[Opening Material for this task section]

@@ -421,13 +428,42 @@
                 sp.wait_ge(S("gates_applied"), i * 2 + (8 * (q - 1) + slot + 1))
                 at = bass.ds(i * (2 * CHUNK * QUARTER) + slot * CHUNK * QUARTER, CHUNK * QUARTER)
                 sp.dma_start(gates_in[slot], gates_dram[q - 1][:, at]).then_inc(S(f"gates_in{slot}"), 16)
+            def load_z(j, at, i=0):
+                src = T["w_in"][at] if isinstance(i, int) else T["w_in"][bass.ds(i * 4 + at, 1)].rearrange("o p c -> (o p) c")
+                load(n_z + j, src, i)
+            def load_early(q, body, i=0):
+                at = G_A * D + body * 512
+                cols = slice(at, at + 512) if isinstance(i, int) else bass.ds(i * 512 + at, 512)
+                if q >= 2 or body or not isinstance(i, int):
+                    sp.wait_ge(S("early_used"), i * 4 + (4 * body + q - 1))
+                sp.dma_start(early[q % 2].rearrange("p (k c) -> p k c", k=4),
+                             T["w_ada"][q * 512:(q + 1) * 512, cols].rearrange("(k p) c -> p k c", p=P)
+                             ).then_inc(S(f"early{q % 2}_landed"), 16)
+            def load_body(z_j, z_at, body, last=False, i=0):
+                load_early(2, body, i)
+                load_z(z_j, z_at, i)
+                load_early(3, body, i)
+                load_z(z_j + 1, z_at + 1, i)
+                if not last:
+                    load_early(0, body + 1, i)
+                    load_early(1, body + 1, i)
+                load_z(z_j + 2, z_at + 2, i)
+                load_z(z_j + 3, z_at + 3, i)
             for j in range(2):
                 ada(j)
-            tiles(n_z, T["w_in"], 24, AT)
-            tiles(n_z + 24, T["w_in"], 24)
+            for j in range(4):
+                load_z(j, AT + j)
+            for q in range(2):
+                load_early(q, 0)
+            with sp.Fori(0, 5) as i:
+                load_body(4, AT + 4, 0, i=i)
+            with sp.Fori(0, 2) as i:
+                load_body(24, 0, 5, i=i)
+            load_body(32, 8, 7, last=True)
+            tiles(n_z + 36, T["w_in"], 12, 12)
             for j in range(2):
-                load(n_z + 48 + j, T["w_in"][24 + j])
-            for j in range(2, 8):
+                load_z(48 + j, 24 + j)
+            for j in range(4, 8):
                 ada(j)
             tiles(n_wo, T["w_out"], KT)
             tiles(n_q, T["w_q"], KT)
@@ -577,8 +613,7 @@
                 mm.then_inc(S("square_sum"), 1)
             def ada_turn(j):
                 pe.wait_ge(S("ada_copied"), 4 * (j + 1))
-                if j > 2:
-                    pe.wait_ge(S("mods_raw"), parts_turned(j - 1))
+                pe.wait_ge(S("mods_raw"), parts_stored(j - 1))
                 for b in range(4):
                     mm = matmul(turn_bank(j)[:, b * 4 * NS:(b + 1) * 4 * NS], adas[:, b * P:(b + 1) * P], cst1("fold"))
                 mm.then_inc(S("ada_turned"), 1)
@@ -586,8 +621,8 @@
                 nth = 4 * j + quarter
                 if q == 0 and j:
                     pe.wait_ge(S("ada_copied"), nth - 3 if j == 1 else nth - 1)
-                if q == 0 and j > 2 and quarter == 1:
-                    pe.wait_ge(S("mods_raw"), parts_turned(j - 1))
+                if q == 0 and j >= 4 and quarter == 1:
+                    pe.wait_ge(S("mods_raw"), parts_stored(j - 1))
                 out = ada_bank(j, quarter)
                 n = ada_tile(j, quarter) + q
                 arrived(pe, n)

[Closing Material for this task section]

* What you will do: All lines in the records above with "isinstance" need to be found and copied.

* Answer box:
+                src = T["w_in"][at] if isinstance(i, int) else T["w_in"][bass.ds(i * 4 + at, 1)].rearrange("o p c -> (o p) c")
+                cols = slice(at, at + 512) if isinstance(i, int) else bass.ds(i * 512 + at, 512)
+                if q >= 2 or body or not isinstance(i, int):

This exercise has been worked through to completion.